**Work instruction**. Which lines below contain the word "first"? Copy each one.

**Supplied material**.

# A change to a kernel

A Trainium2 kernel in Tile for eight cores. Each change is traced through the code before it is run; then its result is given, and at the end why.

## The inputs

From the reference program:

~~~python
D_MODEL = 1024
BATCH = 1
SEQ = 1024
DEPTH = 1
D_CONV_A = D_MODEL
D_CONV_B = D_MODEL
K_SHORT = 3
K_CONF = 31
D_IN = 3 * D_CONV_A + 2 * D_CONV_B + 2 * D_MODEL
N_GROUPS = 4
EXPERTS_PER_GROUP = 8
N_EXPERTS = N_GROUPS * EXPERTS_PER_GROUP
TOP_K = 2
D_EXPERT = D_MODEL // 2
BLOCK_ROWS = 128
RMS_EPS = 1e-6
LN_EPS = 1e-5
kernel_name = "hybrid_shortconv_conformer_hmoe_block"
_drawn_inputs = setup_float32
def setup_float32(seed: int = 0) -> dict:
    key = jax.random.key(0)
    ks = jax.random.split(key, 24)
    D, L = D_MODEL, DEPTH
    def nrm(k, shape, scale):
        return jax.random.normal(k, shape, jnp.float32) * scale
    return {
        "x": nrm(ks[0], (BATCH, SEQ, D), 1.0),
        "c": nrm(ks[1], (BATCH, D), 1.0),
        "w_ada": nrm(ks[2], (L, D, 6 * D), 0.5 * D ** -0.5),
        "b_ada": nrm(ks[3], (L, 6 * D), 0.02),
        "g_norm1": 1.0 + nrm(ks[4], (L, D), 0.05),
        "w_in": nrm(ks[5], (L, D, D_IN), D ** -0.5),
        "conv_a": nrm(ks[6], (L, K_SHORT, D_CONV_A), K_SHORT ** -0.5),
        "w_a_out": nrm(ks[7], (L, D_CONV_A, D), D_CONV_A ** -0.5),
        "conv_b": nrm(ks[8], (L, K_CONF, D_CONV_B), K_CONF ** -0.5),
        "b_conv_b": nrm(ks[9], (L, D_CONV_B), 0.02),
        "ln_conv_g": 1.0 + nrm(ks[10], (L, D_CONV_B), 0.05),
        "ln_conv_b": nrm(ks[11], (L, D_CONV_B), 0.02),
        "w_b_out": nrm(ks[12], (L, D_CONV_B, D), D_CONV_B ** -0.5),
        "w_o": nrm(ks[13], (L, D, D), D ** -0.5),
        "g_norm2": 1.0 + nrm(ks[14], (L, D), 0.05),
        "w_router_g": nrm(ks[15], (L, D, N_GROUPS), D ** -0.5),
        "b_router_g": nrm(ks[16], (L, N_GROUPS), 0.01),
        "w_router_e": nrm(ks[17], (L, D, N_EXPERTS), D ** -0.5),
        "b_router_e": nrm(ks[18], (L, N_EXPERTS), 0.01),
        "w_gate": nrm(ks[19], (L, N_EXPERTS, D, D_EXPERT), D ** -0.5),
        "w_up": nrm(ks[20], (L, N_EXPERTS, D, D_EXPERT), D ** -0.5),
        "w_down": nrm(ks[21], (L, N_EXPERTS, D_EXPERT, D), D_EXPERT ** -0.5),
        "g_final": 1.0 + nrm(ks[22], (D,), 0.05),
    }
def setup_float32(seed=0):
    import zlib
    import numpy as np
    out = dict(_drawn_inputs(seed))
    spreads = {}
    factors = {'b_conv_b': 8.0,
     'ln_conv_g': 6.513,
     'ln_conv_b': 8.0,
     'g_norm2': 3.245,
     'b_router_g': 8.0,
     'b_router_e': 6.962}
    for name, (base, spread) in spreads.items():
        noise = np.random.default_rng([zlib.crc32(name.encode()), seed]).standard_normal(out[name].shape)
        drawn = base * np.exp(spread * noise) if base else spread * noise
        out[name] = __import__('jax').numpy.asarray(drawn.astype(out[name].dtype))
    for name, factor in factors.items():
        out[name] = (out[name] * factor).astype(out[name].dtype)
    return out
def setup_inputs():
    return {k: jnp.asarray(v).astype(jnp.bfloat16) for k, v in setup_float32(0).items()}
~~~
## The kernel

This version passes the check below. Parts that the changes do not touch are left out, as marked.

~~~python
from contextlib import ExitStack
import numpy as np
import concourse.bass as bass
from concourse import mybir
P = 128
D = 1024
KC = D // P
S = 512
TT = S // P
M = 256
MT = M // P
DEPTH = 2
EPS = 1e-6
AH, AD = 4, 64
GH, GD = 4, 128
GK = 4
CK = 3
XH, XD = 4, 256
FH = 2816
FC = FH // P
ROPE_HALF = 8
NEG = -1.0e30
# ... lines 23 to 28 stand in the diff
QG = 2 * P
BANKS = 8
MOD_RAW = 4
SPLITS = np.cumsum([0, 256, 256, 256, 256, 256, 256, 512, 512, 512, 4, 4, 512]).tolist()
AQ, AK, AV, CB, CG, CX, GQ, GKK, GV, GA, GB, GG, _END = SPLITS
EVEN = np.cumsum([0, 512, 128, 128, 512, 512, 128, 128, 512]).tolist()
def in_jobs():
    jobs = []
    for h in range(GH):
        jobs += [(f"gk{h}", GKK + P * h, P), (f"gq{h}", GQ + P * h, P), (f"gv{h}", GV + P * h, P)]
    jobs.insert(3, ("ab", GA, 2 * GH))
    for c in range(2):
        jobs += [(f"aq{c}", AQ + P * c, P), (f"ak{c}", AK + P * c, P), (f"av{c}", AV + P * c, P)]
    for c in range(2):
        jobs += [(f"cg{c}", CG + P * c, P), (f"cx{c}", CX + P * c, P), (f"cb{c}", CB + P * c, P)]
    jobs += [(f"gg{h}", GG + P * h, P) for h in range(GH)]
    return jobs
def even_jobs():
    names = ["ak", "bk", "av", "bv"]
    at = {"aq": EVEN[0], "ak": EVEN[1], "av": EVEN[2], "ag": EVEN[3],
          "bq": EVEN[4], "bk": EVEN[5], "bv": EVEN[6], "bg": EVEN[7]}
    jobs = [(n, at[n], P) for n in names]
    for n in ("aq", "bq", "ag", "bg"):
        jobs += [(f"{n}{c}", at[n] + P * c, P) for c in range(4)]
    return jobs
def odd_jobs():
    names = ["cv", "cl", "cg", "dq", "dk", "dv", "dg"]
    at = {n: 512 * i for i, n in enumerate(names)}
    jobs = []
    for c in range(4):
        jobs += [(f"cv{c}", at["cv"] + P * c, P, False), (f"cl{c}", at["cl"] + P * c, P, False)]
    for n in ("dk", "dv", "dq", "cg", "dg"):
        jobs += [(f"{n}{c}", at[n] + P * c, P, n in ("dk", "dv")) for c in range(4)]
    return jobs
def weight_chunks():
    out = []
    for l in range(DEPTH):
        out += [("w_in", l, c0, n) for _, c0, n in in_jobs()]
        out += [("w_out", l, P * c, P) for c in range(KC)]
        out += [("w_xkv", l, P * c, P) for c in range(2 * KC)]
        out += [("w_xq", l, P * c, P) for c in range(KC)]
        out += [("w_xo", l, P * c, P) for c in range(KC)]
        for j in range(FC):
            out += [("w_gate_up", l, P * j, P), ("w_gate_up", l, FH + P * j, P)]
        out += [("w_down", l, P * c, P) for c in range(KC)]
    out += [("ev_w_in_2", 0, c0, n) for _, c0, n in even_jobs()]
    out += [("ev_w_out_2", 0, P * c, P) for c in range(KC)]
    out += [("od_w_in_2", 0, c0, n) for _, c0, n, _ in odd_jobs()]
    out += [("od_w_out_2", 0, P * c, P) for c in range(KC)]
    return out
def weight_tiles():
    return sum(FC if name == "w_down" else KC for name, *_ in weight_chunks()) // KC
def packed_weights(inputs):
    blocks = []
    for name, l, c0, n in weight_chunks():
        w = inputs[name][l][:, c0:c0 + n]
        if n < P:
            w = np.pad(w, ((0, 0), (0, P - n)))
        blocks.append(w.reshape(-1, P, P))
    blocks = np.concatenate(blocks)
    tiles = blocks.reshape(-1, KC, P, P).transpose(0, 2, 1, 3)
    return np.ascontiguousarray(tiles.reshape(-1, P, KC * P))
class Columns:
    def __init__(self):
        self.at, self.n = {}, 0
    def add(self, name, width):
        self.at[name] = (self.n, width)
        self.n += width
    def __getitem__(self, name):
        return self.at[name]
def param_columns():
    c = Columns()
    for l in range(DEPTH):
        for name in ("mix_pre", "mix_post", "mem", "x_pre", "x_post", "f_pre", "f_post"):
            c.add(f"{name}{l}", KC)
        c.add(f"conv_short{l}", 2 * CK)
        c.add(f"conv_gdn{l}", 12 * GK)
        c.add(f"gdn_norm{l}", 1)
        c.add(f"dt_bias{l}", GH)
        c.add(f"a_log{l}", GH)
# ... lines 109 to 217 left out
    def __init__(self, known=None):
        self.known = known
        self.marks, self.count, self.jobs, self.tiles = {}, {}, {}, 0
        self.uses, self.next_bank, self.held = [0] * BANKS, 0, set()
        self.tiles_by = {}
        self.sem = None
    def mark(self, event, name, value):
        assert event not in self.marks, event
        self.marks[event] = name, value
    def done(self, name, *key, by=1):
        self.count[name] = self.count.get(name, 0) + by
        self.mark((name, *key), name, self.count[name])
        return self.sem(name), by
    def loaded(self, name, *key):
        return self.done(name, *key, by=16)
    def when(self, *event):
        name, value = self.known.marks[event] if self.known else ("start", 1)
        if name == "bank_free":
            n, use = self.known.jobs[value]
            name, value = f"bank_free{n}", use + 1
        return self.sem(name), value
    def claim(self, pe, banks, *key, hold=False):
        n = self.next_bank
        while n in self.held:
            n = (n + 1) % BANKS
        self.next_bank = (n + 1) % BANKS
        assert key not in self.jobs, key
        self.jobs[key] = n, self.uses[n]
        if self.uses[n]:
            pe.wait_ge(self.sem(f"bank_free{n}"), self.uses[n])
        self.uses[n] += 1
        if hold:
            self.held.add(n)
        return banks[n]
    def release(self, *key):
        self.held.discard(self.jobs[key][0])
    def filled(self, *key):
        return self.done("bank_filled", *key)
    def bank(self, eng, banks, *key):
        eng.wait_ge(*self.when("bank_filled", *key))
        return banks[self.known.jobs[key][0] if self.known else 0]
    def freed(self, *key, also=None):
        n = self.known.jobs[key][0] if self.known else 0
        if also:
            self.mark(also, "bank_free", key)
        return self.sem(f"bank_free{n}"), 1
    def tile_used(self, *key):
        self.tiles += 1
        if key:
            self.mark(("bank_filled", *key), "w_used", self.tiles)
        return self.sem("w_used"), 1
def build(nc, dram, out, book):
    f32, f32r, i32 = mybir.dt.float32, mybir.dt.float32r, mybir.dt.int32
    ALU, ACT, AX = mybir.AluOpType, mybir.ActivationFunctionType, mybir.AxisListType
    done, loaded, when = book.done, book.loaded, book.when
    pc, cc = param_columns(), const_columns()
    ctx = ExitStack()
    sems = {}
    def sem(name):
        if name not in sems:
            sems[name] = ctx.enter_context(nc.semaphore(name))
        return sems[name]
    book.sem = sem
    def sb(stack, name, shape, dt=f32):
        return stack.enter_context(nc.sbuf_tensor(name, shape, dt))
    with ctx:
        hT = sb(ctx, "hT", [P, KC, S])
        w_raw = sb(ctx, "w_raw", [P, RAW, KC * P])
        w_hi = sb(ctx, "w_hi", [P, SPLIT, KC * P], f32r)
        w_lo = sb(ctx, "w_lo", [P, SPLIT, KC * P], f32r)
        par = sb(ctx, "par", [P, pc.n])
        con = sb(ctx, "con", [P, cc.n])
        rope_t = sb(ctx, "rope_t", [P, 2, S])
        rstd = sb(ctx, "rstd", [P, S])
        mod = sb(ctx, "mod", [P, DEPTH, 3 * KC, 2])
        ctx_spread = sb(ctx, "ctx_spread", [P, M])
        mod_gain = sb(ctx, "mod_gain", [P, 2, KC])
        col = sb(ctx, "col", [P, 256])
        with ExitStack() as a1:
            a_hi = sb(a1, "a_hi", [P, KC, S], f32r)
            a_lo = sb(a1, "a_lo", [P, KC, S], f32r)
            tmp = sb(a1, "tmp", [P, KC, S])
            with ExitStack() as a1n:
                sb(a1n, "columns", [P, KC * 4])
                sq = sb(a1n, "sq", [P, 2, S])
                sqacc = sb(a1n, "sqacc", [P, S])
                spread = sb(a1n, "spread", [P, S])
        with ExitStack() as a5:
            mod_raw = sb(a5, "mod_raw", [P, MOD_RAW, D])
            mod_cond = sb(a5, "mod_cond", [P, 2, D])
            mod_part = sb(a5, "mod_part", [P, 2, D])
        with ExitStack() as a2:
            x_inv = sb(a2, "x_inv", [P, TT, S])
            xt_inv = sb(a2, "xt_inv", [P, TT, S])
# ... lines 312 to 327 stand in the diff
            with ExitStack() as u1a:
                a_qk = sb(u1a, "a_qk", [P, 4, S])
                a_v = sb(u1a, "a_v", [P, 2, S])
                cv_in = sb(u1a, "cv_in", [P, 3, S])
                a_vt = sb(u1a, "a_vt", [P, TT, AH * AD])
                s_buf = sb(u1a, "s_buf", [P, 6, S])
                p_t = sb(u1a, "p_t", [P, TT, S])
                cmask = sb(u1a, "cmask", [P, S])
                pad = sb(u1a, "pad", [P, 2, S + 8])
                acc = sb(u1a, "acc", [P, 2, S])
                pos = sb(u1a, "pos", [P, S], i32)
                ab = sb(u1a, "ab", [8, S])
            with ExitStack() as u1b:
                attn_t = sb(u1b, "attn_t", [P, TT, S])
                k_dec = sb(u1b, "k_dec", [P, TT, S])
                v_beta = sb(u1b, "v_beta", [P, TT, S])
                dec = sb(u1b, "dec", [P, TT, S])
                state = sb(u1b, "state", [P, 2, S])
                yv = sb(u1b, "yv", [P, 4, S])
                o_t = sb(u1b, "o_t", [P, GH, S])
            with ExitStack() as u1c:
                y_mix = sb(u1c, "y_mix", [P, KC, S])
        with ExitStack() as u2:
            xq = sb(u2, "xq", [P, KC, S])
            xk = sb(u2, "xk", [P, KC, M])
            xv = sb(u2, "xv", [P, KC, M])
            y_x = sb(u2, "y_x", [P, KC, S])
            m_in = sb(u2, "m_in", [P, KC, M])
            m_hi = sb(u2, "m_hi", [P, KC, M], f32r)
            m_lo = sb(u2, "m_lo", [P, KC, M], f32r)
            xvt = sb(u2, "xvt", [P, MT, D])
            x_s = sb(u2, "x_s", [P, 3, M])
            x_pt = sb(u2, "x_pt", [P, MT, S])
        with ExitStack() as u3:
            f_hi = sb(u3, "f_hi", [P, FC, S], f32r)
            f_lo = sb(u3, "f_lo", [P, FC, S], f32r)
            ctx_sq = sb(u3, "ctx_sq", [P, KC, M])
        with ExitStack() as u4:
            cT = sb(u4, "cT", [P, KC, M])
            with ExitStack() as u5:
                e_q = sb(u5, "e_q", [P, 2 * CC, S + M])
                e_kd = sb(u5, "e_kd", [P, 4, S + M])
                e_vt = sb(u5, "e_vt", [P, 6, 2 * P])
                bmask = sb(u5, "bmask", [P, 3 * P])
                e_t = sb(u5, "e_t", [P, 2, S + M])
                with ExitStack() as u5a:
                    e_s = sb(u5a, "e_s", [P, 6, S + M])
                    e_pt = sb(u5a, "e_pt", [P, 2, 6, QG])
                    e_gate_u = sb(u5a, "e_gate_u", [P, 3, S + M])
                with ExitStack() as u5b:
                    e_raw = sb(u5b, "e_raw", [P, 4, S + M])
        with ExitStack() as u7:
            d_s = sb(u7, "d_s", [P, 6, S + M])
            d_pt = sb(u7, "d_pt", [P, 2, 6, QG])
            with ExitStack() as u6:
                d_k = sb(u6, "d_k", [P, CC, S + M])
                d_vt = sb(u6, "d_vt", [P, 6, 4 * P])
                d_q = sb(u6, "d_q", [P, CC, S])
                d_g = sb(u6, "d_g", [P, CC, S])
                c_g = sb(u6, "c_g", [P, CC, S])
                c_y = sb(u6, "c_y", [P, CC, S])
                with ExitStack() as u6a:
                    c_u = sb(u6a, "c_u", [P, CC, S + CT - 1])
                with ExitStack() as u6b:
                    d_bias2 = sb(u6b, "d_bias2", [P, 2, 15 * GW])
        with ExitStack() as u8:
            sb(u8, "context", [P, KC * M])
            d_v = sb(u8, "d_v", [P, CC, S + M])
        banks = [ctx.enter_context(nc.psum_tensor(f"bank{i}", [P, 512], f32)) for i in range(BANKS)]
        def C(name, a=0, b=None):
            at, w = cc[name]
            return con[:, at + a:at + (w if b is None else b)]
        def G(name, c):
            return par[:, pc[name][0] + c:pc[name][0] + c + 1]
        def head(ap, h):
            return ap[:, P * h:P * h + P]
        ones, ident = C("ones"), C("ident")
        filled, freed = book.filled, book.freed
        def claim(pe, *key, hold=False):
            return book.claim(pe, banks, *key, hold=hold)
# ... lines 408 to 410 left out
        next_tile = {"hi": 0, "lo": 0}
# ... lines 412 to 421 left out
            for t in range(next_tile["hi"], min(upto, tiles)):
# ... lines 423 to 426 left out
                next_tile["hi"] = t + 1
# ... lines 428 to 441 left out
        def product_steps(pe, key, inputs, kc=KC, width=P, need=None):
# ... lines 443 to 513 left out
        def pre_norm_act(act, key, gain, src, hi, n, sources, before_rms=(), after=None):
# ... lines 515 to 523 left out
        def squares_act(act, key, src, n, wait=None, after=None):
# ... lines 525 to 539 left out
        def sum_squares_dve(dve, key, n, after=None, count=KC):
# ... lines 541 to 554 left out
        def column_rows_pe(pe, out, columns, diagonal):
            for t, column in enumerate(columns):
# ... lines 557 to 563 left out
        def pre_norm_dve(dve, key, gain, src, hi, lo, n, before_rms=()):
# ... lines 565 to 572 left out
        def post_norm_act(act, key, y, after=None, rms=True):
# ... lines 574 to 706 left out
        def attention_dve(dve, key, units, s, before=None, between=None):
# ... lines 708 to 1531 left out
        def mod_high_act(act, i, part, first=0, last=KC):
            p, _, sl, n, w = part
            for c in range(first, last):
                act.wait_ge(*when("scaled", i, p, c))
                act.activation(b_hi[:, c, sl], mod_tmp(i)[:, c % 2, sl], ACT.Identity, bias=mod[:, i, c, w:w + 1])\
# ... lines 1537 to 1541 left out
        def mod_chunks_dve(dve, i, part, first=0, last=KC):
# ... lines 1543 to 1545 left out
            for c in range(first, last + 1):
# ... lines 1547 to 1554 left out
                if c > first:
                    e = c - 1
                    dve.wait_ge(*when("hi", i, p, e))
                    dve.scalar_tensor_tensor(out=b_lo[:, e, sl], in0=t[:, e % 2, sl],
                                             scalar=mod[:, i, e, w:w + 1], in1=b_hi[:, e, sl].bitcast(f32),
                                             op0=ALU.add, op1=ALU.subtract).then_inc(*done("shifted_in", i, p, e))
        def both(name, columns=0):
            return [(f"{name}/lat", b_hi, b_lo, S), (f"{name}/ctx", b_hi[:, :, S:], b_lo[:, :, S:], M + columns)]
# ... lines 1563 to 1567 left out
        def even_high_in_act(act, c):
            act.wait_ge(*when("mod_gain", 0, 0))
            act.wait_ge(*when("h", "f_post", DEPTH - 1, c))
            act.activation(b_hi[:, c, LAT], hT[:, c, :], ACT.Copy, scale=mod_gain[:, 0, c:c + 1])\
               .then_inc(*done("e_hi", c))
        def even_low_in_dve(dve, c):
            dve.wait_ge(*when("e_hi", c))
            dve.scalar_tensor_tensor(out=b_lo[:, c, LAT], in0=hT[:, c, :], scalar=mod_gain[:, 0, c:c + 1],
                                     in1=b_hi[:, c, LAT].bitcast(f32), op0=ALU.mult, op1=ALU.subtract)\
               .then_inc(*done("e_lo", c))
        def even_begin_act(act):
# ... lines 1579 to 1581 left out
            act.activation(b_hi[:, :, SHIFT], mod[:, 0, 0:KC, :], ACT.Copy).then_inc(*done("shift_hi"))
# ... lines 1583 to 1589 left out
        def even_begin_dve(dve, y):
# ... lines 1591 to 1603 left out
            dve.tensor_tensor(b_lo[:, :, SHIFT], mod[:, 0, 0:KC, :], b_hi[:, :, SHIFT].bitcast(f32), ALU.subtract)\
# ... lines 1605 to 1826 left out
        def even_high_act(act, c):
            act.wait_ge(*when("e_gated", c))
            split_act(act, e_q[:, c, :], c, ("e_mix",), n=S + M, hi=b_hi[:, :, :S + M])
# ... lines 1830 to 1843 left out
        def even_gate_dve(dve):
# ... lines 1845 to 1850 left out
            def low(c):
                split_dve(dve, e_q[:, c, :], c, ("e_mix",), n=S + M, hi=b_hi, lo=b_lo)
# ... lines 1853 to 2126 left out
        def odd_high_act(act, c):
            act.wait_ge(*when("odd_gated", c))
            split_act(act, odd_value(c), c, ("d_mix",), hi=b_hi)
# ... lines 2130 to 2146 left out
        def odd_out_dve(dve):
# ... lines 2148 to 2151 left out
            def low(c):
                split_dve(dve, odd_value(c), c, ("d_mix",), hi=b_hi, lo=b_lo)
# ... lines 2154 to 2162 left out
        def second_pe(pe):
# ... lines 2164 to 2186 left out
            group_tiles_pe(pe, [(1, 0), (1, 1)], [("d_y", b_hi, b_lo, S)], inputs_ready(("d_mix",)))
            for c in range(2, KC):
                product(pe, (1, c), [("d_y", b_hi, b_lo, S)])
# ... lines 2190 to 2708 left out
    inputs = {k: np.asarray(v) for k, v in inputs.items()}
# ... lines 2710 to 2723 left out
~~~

**Answer section**.
        def mod_high_act(act, i, part, first=0, last=KC):
            for c in range(first, last):
        def mod_chunks_dve(dve, i, part, first=0, last=KC):
            for c in range(first, last + 1):
                if c > first:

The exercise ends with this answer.